* **EXERCISE DIRECTIONS**: Your task is to transcribe, without alteration, the lines from the top of the material below through the line bearing "fills them with", inclusive.

▼

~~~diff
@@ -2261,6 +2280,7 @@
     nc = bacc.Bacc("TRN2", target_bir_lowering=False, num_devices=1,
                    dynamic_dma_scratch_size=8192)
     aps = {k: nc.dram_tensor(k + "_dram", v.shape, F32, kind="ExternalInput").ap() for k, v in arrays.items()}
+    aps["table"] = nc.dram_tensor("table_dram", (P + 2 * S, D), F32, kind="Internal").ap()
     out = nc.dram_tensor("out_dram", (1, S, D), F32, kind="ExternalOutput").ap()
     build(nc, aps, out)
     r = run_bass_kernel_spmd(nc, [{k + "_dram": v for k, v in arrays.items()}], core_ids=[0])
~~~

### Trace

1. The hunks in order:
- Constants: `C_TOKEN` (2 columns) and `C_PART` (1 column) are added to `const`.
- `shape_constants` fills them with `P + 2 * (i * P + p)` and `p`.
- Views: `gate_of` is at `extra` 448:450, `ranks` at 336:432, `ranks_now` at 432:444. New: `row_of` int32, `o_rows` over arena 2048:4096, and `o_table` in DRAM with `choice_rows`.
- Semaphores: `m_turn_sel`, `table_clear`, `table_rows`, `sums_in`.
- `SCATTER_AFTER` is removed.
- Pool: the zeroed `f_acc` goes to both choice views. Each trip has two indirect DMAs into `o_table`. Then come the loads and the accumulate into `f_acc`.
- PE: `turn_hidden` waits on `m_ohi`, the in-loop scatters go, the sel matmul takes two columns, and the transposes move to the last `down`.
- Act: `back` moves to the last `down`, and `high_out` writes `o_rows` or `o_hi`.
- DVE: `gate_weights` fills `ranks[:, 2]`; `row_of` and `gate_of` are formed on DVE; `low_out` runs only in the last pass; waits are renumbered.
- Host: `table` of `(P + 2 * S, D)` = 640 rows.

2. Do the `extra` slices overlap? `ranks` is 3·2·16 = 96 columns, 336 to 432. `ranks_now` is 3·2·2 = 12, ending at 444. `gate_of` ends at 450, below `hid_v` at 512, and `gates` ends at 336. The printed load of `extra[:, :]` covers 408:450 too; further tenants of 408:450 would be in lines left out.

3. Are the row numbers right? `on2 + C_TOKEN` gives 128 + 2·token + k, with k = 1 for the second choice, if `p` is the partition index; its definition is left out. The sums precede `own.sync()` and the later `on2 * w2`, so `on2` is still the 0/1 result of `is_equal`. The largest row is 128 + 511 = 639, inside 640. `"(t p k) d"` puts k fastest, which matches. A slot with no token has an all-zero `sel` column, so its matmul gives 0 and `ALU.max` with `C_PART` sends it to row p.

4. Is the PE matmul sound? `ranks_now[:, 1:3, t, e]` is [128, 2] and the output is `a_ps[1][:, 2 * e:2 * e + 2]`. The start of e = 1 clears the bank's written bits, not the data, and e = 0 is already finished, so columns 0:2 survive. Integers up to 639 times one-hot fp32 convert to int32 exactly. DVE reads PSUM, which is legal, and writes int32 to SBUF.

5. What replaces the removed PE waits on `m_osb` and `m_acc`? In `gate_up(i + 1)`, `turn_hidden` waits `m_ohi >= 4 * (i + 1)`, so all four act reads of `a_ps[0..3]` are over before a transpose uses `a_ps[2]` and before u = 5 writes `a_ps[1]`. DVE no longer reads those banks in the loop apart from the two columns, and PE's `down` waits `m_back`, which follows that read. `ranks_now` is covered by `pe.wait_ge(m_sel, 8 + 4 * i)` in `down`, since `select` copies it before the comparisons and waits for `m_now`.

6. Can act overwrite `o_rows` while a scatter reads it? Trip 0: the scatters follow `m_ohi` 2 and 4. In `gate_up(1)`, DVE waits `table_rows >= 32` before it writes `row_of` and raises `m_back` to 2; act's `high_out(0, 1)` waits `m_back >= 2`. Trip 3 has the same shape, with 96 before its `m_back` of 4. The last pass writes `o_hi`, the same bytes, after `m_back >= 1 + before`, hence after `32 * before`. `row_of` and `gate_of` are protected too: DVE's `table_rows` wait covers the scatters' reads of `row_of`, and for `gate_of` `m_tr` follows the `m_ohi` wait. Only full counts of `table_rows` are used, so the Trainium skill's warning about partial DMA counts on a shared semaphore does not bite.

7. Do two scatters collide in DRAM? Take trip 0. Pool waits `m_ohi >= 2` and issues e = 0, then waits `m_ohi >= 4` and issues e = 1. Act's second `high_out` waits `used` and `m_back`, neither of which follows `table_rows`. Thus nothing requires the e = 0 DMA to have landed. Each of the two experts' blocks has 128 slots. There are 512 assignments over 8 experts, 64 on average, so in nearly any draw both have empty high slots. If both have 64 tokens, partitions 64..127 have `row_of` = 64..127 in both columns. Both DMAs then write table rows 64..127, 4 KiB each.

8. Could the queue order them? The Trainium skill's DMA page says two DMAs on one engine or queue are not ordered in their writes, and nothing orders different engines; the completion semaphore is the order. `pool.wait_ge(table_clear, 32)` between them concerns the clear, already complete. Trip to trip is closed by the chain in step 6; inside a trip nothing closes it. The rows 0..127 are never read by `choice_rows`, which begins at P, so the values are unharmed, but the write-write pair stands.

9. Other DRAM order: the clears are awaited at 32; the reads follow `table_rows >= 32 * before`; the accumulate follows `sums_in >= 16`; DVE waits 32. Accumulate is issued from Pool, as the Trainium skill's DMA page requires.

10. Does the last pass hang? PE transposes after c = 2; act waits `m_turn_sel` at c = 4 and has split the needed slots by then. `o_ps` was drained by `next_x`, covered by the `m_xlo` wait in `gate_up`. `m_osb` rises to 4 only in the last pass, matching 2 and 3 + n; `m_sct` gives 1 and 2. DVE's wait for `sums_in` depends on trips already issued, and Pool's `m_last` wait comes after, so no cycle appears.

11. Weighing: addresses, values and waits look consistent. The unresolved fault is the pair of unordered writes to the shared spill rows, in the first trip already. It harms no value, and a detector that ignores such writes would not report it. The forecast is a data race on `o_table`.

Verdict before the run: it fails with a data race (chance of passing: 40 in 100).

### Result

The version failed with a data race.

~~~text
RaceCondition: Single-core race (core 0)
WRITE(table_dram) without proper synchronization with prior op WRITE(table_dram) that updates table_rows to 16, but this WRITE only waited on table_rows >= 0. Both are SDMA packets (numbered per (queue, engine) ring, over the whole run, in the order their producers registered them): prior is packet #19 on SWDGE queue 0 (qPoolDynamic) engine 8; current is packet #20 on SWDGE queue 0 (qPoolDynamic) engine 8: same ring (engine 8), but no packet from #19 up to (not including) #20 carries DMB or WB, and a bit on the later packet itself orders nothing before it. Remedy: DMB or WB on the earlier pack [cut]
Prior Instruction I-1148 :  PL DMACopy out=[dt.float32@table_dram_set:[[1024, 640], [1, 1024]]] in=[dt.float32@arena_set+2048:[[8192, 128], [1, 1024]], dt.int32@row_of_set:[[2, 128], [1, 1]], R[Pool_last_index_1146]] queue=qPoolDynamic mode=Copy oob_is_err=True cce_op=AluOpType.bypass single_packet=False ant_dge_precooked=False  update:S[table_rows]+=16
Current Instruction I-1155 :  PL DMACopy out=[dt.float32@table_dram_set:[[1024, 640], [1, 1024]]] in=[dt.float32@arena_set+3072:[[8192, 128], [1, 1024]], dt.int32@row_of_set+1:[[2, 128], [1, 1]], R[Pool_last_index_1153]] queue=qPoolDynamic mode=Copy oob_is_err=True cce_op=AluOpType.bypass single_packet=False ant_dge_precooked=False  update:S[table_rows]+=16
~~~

▲

* **PROBLEM SOLUTION**:
~~~diff
@@ -2261,6 +2280,7 @@
     nc = bacc.Bacc("TRN2", target_bir_lowering=False, num_devices=1,
                    dynamic_dma_scratch_size=8192)
     aps = {k: nc.dram_tensor(k + "_dram", v.shape, F32, kind="ExternalInput").ap() for k, v in arrays.items()}
+    aps["table"] = nc.dram_tensor("table_dram", (P + 2 * S, D), F32, kind="Internal").ap()
     out = nc.dram_tensor("out_dram", (1, S, D), F32, kind="ExternalOutput").ap()
     build(nc, aps, out)
     r = run_bass_kernel_spmd(nc, [{k + "_dram": v for k, v in arrays.items()}], core_ids=[0])
~~~

### Trace

1. The hunks in order:
- Constants: `C_TOKEN` (2 columns) and `C_PART` (1 column) are added to `const`.
- `shape_constants` fills them with `P + 2 * (i * P + p)` and `p`.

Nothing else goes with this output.